WORK ITEM = The entries below contain a line with "- p = 2, t = 0: 14" and a line with "With 1.04 the". Quote exactly those two lines and all lines between them.

(SUPPLIED ENTRIES Opens)

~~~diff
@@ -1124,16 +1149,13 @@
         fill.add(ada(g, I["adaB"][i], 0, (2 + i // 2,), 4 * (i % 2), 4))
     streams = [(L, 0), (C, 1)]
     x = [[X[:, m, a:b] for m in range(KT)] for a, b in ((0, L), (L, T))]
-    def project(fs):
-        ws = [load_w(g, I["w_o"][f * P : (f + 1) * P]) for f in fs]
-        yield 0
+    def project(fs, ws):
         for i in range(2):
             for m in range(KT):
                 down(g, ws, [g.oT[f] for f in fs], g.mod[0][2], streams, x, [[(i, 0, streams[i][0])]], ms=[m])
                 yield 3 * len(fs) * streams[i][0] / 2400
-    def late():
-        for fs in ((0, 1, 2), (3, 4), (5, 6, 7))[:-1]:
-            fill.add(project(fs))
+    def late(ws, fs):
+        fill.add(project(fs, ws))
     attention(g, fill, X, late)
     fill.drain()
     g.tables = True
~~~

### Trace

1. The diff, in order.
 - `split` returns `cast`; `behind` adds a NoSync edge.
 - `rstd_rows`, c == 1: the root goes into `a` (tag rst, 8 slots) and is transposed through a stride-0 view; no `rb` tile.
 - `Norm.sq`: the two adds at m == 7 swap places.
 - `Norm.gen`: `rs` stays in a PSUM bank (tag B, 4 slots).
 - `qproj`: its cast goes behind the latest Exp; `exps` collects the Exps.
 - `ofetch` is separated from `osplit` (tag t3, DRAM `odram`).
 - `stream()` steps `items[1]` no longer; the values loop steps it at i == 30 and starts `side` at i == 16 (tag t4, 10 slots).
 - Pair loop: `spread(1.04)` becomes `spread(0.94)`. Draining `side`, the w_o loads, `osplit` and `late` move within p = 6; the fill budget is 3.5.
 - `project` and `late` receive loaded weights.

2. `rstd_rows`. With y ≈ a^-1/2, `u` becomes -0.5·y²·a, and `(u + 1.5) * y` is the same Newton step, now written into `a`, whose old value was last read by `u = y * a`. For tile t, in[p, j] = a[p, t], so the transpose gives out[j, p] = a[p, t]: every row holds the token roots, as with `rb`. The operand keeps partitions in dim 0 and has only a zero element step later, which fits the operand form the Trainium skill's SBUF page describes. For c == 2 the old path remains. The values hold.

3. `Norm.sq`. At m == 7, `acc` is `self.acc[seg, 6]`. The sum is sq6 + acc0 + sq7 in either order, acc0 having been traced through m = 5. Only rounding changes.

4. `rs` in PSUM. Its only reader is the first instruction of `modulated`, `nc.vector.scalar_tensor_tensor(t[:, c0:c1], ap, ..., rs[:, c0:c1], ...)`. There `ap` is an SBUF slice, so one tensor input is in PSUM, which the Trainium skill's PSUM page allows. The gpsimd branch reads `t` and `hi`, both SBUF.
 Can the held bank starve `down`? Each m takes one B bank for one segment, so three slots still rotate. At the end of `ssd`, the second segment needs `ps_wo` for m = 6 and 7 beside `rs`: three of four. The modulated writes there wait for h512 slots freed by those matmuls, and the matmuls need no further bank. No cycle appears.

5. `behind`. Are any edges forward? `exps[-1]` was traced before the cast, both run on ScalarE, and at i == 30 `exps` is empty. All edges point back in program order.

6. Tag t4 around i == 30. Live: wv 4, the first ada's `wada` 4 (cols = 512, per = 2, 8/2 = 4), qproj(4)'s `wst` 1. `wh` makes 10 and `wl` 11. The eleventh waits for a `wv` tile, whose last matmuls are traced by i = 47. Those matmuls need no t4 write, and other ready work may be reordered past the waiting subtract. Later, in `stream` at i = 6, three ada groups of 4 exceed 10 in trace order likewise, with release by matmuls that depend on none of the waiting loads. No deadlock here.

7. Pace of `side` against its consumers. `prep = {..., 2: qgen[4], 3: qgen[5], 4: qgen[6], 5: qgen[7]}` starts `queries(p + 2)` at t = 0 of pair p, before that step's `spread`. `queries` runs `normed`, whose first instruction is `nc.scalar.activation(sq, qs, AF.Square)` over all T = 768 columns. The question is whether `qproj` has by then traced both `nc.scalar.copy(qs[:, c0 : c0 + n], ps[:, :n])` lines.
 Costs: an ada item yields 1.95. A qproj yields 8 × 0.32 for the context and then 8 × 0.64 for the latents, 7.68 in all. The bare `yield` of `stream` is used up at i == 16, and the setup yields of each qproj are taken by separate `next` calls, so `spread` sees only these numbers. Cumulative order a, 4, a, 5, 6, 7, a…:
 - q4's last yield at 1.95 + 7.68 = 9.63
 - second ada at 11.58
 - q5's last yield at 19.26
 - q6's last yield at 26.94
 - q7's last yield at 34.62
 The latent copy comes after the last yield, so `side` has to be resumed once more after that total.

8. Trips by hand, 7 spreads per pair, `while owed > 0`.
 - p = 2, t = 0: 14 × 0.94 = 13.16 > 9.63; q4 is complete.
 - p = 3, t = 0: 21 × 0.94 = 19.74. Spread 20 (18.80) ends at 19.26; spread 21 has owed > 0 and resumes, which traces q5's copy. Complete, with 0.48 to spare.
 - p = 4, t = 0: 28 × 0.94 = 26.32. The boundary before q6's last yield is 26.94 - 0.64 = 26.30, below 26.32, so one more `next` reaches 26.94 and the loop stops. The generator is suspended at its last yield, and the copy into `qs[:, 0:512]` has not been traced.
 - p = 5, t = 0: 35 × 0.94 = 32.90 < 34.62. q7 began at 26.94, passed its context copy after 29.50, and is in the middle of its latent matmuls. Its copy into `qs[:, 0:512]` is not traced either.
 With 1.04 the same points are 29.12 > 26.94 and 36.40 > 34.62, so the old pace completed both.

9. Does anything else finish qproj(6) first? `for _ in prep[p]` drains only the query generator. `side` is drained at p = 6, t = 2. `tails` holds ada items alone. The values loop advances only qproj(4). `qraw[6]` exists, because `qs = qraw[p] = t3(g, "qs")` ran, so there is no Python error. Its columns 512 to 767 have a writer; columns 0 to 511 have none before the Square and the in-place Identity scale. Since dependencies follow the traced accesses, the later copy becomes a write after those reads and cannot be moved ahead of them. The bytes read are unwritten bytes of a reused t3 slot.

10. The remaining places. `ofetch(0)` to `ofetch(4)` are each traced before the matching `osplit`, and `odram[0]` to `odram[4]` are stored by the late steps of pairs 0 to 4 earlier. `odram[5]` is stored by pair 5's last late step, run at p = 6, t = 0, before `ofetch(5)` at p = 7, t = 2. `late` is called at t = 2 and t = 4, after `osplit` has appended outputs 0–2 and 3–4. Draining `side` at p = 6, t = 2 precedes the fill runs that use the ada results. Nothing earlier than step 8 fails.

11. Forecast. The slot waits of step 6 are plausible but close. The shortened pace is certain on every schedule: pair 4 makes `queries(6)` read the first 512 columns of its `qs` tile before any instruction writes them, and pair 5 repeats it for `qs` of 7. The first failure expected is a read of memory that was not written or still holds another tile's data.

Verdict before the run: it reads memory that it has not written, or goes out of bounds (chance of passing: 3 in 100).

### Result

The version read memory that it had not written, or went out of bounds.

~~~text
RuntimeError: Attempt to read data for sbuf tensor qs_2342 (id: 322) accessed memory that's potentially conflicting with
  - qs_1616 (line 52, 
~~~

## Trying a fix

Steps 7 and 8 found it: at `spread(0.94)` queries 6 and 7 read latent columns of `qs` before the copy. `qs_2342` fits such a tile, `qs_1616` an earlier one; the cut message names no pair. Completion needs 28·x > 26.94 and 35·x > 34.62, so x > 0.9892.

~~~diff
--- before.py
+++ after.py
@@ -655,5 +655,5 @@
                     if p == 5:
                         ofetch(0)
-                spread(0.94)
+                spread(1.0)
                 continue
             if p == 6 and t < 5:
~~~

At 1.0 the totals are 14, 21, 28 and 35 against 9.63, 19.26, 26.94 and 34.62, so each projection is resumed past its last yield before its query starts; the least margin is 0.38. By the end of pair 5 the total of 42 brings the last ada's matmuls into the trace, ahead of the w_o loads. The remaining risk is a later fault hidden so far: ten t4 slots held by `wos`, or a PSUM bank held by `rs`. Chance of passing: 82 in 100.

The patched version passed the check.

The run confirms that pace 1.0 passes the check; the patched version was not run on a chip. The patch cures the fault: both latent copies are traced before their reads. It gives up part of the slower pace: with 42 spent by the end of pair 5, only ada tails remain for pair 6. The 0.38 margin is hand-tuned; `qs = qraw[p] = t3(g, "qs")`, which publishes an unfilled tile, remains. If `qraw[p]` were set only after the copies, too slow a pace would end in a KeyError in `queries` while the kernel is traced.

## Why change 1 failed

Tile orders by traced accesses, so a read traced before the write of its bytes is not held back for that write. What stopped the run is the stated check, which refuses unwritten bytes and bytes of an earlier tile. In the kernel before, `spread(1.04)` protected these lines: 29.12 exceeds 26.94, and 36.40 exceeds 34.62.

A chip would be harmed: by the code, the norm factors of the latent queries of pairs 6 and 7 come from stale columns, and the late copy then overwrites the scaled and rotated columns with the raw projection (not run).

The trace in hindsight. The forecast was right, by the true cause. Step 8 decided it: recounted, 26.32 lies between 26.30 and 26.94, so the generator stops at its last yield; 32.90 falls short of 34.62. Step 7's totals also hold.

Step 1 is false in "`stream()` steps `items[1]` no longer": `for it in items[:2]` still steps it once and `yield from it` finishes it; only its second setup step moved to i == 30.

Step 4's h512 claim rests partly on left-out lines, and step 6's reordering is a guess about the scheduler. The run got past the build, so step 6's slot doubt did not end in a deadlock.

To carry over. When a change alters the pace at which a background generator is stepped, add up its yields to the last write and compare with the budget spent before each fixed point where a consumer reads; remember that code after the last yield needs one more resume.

(SUPPLIED ENTRIES Closes)
(SUPPLIED ENTRIES Opens)

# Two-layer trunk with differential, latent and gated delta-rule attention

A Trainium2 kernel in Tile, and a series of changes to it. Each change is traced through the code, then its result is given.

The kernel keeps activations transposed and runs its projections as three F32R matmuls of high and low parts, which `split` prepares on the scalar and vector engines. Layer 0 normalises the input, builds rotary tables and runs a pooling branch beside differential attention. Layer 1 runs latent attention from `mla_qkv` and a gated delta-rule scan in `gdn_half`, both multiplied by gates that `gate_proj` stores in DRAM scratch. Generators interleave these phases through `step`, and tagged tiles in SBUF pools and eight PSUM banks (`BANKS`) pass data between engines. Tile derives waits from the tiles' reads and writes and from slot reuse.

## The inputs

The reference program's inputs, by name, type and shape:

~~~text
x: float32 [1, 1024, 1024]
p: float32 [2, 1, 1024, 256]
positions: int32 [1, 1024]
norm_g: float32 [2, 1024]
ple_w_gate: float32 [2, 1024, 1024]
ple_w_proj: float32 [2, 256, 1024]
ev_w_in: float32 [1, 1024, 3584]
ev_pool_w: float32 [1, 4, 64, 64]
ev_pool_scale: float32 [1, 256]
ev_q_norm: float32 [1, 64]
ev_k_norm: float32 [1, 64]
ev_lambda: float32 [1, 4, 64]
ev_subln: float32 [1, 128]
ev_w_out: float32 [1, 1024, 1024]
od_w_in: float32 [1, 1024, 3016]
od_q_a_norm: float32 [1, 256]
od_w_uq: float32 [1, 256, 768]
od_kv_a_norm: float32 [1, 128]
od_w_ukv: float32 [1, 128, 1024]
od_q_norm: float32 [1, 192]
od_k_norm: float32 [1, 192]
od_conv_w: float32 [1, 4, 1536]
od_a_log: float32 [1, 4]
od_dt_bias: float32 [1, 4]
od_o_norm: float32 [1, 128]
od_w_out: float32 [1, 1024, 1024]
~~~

(SUPPLIED ENTRIES Closes)
(SUPPLIED ENTRIES Opens)

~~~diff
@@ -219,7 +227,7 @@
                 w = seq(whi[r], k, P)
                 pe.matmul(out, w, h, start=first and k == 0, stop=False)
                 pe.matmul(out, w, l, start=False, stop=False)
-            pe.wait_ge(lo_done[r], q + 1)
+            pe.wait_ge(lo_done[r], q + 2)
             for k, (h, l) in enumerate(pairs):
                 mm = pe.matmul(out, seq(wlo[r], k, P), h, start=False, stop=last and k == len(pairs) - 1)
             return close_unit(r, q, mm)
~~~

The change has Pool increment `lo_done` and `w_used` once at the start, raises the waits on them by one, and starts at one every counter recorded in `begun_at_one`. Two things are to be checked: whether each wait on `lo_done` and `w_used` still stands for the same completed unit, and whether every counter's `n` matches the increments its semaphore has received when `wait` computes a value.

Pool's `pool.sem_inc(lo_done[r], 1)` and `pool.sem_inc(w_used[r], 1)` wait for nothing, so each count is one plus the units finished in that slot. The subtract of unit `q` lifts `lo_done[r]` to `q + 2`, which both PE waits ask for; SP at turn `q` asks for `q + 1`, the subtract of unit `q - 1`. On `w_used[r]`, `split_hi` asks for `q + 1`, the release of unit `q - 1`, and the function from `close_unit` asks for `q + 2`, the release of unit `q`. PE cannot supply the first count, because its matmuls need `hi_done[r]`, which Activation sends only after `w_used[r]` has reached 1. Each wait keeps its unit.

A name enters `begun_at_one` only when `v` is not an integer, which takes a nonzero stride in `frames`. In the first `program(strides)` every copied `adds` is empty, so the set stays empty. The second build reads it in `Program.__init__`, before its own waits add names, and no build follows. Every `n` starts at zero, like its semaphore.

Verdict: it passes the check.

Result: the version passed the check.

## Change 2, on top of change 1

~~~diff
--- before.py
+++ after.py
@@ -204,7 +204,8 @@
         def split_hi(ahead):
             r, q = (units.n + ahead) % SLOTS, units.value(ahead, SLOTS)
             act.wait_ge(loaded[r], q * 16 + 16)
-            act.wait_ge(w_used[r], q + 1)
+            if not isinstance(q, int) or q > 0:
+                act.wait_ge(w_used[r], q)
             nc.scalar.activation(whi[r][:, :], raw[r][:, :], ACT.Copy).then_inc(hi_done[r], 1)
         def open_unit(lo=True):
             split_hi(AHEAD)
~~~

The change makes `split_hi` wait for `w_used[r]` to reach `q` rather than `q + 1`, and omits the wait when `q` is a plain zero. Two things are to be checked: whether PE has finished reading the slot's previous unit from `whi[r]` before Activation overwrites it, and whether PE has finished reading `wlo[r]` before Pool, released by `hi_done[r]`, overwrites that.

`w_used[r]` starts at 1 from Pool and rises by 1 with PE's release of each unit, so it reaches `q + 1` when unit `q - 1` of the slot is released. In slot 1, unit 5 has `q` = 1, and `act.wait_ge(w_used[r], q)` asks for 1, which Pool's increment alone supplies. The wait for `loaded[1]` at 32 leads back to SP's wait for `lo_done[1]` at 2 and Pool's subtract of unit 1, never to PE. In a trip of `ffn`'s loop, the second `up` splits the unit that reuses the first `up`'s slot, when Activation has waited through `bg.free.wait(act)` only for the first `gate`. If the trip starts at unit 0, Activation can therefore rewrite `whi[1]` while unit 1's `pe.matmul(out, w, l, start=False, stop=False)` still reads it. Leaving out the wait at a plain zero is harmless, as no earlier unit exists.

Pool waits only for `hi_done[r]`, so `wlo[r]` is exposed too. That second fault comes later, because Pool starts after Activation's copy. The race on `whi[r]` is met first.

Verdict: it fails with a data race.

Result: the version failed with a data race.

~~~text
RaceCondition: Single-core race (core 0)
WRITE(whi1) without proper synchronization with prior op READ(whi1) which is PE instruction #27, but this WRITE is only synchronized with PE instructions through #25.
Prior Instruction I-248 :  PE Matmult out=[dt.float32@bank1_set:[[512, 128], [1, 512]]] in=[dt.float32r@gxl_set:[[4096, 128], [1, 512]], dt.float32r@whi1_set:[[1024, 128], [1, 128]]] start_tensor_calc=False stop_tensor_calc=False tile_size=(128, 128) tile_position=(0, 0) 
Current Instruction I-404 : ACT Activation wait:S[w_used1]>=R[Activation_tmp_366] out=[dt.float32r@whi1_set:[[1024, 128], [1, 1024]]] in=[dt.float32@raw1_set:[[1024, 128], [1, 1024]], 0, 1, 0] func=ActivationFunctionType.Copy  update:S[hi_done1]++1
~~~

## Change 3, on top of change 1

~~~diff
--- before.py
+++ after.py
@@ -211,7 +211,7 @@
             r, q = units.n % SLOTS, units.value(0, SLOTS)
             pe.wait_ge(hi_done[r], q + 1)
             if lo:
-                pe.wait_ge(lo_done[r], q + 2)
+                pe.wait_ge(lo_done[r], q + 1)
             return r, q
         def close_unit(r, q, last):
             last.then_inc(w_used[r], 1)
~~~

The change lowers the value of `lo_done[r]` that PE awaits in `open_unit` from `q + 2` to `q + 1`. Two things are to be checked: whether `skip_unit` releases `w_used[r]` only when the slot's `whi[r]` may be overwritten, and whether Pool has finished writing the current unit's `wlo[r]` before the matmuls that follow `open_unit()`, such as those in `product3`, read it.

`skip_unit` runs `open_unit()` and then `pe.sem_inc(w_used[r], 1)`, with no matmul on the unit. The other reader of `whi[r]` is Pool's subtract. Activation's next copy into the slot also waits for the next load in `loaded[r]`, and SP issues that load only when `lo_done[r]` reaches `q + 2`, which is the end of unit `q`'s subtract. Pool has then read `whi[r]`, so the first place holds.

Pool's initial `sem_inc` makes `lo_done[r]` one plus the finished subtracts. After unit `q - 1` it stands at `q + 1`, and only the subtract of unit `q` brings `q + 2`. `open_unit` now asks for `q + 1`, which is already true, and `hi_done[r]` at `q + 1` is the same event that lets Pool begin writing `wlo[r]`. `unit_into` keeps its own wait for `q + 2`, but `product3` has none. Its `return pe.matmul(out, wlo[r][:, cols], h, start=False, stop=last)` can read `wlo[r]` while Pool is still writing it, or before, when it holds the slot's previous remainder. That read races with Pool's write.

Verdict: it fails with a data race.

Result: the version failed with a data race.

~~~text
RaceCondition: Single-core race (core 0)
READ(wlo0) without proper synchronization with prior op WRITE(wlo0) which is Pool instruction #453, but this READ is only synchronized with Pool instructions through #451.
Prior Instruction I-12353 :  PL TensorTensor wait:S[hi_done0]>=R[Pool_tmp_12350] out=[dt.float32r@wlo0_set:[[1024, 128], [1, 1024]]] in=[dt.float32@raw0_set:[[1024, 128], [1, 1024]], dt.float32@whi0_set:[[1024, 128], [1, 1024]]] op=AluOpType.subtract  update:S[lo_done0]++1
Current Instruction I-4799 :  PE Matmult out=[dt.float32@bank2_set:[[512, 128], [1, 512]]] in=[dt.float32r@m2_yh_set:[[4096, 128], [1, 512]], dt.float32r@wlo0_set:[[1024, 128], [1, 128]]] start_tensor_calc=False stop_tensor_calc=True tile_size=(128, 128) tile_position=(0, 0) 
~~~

(SUPPLIED ENTRIES Closes)

OUTPUT BELOW =
 - p = 2, t = 0: 14 × 0.94 = 13.16 > 9.63; q4 is complete.
 - p = 3, t = 0: 21 × 0.94 = 19.74. Spread 20 (18.80) ends at 19.26; spread 21 has owed > 0 and resumes, which traces q5's copy. Complete, with 0.48 to spare.
 - p = 4, t = 0: 28 × 0.94 = 26.32. The boundary before q6's last yield is 26.94 - 0.64 = 26.30, below 26.32, so one more `next` reaches 26.94 and the loop stops. The generator is suspended at its last yield, and the copy into `qs[:, 0:512]` has not been traced.
 - p = 5, t = 0: 35 × 0.94 = 32.90 < 34.62. q7 began at 26.94, passed its context copy after 29.50, and is in the middle of its latent matmuls. Its copy into `qs[:, 0:512]` is not traced either.
 With 1.04 the same points are 29.12 > 26.94 and 36.40 > 34.62, so the old pace completed both.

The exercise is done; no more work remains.